_Task item_
Go through the entries below. Copy each line in which "build" appears.

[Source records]
[Start of section]

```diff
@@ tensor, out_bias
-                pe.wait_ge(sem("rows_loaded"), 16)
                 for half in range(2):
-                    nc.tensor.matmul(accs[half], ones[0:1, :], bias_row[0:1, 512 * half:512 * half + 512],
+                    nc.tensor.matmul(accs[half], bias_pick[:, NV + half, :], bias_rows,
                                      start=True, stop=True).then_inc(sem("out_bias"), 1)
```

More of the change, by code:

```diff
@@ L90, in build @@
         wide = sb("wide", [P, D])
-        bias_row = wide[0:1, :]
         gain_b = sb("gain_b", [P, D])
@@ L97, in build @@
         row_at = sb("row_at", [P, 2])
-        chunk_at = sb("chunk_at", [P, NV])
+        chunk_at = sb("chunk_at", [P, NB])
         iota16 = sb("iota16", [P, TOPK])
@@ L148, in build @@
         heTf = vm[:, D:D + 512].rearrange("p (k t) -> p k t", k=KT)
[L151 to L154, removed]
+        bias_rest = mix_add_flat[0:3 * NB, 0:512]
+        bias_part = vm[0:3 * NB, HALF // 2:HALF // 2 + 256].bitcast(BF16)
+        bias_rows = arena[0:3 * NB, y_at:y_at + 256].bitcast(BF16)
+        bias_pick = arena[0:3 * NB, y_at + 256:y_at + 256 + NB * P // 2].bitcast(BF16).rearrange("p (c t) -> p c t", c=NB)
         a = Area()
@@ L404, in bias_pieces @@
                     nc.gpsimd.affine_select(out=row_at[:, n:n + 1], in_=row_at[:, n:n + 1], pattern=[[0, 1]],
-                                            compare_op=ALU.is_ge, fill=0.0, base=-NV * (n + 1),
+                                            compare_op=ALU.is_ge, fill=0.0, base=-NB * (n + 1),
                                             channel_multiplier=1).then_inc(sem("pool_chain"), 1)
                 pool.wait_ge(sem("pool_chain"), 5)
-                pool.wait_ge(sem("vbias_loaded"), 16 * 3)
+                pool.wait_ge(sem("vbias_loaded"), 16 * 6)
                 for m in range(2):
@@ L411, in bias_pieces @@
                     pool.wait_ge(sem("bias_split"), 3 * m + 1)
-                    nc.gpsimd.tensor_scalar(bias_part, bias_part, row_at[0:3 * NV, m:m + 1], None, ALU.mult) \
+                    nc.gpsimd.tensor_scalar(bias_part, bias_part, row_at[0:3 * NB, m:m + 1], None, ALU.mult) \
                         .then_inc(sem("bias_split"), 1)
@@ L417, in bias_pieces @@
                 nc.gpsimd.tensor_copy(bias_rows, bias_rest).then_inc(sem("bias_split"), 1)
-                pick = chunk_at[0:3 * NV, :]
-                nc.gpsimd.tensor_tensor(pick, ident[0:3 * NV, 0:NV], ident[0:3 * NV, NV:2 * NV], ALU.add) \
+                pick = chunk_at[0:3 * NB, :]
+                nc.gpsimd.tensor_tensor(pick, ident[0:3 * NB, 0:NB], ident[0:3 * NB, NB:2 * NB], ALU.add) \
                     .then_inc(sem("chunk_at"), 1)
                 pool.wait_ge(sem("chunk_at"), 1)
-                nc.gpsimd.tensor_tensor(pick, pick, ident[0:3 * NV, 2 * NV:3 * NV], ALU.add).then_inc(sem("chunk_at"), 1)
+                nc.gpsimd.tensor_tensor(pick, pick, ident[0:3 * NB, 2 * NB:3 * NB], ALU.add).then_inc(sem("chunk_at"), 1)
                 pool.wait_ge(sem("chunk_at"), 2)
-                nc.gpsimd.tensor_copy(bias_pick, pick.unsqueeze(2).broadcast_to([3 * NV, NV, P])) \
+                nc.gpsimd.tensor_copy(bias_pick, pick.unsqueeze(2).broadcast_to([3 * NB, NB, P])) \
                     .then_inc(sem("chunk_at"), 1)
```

[End of section]
[Start of section]

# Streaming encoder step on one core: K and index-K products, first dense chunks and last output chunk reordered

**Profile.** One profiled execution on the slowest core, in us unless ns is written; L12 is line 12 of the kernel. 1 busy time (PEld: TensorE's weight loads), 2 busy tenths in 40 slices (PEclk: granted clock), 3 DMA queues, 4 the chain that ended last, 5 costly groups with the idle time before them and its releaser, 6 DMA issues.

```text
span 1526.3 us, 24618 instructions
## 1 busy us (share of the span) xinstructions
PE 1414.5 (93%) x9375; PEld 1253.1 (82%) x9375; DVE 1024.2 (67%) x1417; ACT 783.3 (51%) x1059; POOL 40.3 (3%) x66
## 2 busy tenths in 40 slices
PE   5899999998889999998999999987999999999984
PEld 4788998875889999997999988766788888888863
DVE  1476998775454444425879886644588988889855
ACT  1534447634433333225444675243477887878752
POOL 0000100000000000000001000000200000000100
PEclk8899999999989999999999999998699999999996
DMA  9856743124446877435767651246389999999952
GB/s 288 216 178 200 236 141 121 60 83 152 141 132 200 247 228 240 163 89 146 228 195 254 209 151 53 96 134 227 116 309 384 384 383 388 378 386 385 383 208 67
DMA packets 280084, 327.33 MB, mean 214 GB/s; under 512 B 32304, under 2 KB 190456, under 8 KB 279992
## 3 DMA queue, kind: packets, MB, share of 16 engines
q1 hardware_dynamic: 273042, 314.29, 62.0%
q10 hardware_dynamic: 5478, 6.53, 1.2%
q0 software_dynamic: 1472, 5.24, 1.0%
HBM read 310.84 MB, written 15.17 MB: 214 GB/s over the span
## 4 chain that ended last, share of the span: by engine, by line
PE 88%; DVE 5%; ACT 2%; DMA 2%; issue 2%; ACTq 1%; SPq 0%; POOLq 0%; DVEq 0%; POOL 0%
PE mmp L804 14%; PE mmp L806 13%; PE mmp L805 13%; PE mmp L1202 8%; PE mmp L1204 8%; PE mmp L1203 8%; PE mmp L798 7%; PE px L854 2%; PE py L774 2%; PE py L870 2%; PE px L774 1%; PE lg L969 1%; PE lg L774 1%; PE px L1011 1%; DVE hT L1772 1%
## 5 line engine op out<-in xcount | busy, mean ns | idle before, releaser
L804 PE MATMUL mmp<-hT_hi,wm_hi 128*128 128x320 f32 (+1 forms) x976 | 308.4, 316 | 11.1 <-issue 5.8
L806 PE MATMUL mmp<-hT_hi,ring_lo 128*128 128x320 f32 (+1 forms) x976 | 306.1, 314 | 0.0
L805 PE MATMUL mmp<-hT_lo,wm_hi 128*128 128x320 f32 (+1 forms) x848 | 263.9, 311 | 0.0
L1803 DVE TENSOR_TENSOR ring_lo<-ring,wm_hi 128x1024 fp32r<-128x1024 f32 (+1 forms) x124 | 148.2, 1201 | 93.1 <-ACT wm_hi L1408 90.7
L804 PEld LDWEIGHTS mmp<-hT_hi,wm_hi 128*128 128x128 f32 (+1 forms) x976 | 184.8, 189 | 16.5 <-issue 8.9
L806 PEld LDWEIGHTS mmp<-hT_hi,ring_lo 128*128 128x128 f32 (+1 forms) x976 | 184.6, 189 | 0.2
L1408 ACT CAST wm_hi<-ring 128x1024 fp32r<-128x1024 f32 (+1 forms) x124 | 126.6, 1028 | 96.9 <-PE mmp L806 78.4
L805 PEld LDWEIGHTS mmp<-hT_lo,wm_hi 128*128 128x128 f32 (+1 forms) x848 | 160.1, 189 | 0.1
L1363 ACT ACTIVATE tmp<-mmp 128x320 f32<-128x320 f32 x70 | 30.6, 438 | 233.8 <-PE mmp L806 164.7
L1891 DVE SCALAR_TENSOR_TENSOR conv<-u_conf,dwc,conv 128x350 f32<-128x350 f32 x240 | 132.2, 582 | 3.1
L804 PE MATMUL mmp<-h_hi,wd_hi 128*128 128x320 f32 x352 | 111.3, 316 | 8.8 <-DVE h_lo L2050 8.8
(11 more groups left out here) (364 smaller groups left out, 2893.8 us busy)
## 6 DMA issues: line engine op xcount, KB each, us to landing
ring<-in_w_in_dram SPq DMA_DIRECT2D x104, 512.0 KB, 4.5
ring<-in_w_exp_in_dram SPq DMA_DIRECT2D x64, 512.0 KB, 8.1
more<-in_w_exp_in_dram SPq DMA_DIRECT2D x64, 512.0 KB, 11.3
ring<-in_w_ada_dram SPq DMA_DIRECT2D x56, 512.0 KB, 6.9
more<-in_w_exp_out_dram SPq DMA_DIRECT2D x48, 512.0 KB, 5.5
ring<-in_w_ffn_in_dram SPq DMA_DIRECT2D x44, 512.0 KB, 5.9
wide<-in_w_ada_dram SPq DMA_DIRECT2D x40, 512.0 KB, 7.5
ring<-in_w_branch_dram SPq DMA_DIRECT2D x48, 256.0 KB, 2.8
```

[End of section]

_Exercise result_
@@ L90, in build @@
@@ L97, in build @@
@@ L148, in build @@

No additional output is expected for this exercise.